::: DATA

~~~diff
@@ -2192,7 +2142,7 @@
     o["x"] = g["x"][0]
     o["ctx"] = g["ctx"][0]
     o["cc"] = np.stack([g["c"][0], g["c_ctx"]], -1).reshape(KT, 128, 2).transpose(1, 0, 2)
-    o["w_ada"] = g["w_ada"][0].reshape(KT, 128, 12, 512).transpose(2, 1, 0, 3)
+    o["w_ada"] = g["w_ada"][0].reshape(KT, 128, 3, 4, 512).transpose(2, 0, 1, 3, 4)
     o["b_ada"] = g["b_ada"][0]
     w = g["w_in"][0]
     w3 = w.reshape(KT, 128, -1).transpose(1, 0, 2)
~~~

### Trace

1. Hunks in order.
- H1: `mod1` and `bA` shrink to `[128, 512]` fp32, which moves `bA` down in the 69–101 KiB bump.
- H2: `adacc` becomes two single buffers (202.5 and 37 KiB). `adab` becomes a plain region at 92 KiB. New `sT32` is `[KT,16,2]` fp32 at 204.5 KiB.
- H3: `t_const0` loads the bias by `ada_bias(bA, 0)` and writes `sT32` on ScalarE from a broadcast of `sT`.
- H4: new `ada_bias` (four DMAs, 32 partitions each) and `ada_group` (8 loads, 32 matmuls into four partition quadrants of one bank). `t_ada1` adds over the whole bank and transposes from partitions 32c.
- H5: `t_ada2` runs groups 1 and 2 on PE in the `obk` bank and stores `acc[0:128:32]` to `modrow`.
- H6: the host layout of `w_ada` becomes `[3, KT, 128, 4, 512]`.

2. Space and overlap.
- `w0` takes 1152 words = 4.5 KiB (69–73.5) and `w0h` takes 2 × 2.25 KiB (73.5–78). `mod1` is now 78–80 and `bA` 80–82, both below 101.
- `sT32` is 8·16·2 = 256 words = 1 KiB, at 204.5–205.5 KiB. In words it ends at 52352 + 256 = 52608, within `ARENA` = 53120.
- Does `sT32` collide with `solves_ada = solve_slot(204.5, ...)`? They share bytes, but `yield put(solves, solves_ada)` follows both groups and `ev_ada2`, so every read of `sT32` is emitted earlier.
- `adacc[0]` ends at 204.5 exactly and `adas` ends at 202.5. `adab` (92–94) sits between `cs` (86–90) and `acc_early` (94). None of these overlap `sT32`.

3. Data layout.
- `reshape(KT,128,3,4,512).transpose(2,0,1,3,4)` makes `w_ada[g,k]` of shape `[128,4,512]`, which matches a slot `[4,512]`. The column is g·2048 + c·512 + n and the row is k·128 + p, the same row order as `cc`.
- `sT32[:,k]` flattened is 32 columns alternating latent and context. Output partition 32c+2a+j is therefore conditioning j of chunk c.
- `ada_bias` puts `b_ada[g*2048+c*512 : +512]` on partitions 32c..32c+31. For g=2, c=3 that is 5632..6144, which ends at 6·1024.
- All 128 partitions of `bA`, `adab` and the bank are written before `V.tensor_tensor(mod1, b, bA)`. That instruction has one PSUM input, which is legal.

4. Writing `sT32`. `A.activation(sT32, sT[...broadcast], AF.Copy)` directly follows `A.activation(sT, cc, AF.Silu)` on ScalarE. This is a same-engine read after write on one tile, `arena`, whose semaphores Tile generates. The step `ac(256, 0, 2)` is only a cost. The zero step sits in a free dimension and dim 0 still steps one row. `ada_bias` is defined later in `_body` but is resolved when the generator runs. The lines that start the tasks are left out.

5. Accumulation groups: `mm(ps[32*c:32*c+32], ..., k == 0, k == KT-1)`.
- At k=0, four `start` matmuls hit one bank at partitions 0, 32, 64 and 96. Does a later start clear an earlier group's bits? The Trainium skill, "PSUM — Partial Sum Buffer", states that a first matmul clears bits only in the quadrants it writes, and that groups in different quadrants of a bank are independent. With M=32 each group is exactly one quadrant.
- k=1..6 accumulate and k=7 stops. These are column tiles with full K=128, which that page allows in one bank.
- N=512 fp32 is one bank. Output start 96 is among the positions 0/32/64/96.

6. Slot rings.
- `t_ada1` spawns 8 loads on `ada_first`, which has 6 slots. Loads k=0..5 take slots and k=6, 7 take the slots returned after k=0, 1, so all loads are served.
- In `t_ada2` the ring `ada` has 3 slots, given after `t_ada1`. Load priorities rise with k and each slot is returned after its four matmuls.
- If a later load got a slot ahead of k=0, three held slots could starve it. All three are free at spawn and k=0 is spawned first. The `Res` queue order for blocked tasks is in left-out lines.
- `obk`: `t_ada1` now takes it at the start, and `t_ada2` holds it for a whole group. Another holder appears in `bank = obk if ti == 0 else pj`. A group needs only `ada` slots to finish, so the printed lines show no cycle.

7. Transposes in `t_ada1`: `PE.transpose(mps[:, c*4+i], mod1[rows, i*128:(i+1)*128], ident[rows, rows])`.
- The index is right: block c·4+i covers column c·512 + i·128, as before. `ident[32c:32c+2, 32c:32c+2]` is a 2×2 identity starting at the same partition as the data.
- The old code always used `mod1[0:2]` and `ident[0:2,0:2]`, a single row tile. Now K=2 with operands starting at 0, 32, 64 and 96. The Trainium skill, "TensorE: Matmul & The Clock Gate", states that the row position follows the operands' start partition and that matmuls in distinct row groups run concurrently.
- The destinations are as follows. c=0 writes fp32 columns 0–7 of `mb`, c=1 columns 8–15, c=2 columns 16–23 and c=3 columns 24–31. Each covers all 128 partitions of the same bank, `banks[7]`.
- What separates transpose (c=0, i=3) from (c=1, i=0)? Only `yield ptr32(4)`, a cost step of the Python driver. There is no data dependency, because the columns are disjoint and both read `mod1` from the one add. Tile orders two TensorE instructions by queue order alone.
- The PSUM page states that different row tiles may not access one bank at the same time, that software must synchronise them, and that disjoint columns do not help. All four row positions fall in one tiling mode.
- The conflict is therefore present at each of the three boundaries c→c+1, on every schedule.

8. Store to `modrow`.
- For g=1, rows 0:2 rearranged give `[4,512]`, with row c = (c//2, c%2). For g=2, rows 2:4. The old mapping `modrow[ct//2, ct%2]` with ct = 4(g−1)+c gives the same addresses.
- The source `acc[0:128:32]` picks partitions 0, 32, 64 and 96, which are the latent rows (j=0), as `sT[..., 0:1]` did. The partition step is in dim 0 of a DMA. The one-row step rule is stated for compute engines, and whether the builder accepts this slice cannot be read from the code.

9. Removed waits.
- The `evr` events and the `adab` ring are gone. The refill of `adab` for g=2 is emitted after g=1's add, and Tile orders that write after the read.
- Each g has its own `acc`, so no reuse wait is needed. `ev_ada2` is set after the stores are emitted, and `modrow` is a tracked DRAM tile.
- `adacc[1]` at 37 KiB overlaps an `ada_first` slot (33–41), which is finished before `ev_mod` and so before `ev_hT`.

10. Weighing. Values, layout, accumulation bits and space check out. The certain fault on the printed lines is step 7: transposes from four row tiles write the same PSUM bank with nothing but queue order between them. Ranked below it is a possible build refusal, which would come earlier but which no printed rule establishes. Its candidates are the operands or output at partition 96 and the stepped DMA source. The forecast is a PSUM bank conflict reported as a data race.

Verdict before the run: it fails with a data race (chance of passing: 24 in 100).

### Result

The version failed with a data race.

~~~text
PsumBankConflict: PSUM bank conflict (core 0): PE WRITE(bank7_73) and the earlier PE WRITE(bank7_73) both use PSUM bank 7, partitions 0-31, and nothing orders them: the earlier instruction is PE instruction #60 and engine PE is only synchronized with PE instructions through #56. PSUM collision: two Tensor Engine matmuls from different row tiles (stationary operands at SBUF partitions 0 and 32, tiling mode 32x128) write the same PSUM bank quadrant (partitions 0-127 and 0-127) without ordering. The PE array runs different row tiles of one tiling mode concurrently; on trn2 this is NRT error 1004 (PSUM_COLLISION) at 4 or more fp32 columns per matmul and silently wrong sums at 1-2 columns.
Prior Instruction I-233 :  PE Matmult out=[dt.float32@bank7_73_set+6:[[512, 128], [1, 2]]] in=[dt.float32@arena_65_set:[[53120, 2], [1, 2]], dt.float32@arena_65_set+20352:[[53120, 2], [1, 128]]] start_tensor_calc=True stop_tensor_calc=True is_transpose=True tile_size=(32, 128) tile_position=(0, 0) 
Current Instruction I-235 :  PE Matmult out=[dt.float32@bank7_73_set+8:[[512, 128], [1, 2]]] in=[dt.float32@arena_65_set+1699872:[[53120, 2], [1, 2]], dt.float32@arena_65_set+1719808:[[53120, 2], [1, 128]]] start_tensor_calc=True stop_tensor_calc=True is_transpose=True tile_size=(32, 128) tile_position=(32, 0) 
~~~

::::::

:: TASK PROMPT ::
Scan the records for the string "bits". Copy each line in which it appears.

:: ANSWER ::
- At k=0, four `start` matmuls hit one bank at partitions 0, 32, 64 and 96. Does a later start clear an earlier group's bits? The Trainium skill, "PSUM — Partial Sum Buffer", states that a first matmul clears bits only in the quadrants it writes, and that groups in different quadrants of a bank are independent. With M=32 each group is exactly one quadrant.
10. Weighing. Values, layout, accumulation bits and space check out. The certain fault on the printed lines is step 7: transposes from four row tiles write the same PSUM bank with nothing but queue order between them. Ranked below it is a possible build refusal, which would come earlier but which no printed rule establishes. Its candidates are the operands or output at partition 96 and the stepped DMA source. The forecast is a PSUM bank conflict reported as a data race.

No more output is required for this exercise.